▸ What to produce:
Please say how many lines below include the word "scalar", with nothing beyond the number.

Provided entries: Begin

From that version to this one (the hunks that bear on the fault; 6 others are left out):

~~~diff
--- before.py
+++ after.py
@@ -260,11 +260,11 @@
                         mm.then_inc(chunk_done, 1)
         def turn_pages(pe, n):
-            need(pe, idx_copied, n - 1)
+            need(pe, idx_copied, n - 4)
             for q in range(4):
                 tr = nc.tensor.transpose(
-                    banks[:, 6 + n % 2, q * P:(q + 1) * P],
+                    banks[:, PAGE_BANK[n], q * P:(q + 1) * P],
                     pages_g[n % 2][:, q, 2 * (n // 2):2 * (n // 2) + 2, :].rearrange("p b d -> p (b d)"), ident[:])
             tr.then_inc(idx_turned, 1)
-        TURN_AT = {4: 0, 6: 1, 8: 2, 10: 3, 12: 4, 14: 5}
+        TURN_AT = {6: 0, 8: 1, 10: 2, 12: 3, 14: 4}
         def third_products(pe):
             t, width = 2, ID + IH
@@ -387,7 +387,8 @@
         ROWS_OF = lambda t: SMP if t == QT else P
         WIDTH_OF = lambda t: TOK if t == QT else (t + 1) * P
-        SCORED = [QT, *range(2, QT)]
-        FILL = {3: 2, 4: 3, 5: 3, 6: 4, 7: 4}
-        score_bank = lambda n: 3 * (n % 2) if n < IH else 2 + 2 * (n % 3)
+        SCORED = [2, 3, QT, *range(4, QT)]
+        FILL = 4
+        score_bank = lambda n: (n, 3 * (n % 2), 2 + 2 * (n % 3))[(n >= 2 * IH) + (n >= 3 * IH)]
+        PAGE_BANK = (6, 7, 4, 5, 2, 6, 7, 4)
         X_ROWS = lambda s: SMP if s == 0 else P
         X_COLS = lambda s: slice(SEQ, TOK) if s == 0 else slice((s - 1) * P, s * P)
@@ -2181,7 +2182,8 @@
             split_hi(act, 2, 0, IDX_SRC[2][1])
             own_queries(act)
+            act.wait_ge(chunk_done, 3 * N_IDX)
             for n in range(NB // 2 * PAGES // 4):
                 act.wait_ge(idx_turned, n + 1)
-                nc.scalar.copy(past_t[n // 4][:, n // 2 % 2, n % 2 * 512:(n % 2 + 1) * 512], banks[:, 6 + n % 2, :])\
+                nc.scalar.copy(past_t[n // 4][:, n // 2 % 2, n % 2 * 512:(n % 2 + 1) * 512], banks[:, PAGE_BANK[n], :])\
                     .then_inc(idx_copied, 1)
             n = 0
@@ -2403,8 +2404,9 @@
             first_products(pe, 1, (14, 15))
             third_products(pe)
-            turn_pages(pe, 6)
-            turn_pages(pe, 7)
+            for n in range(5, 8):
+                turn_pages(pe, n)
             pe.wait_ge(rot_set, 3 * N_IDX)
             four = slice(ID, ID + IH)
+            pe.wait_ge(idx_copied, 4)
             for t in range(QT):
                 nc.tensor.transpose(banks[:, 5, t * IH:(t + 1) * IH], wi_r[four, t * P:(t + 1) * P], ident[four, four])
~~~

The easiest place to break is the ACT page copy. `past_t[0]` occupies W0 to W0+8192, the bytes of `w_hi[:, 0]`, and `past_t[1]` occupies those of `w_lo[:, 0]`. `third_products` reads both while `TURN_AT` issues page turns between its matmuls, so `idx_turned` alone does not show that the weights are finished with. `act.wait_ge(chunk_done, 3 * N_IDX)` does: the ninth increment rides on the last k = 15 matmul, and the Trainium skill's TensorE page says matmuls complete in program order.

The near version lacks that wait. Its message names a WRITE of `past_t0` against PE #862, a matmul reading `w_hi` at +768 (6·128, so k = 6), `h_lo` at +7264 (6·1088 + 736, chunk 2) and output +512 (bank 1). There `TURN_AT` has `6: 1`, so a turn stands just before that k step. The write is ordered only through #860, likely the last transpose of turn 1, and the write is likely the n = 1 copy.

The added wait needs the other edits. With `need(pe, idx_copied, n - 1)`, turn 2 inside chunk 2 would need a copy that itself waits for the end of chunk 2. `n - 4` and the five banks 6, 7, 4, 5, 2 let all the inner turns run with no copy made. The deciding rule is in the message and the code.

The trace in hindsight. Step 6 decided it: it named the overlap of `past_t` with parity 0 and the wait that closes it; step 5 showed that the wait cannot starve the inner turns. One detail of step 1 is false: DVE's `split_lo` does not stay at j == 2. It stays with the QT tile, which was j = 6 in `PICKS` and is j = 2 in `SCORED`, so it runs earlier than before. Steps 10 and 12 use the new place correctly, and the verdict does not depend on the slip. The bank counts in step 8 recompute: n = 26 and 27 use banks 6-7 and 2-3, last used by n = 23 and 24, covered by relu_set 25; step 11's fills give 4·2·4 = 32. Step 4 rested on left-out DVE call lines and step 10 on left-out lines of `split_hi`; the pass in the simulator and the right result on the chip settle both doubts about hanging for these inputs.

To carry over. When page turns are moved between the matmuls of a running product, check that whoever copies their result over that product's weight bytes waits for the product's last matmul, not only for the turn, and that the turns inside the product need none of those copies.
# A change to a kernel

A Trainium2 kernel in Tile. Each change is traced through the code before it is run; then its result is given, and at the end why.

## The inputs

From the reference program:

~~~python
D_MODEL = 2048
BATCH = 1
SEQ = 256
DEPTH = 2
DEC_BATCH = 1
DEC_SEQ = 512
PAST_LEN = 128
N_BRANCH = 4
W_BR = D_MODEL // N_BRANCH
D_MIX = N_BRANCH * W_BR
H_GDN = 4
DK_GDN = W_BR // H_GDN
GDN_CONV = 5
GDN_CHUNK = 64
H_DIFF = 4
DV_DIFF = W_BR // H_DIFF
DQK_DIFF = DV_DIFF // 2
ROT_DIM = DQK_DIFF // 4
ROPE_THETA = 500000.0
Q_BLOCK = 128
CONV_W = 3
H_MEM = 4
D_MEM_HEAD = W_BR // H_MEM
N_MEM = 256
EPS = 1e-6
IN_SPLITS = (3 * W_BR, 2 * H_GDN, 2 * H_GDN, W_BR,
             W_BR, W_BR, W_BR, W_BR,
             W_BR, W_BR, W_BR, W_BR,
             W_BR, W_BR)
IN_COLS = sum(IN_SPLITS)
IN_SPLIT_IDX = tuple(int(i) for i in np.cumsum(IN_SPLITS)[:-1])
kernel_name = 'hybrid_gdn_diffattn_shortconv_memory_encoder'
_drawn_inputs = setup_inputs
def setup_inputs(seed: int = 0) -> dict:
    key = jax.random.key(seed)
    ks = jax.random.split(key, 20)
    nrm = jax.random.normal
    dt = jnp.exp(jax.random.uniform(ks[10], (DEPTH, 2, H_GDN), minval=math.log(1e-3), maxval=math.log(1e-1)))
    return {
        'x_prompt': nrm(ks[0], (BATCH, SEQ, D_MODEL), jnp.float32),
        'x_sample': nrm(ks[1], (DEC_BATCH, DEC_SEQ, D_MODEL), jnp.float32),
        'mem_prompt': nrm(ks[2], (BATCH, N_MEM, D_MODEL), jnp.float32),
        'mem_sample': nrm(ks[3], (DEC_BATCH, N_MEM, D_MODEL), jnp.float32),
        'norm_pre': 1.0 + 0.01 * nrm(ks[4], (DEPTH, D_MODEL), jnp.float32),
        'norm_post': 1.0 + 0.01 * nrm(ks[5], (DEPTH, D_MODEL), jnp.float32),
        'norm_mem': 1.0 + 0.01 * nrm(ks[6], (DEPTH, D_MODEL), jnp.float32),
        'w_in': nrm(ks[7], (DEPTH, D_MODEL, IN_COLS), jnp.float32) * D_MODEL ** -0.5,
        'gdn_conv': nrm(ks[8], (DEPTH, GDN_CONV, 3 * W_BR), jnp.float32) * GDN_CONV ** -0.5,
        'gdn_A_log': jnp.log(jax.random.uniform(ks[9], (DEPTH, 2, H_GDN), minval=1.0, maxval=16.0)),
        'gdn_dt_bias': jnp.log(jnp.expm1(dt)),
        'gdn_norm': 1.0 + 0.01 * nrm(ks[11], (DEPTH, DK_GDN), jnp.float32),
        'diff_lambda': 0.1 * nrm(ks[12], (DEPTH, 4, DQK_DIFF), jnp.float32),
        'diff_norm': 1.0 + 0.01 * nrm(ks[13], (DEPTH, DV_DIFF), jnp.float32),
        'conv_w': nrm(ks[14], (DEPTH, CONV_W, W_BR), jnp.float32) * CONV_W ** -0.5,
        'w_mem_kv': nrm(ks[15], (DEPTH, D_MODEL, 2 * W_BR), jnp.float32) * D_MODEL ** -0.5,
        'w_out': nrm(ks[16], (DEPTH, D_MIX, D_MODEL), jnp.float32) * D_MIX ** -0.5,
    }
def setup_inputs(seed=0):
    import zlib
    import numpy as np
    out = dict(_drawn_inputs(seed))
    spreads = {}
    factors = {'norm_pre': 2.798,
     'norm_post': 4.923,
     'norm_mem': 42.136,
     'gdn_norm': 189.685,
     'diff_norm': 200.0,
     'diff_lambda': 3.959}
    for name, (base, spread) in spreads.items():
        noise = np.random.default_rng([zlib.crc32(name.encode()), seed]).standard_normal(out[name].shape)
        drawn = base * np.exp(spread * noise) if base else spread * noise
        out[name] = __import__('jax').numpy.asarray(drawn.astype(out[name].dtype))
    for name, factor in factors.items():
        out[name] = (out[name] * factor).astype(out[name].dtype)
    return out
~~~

Provided entries: End

▸ Task solution:
2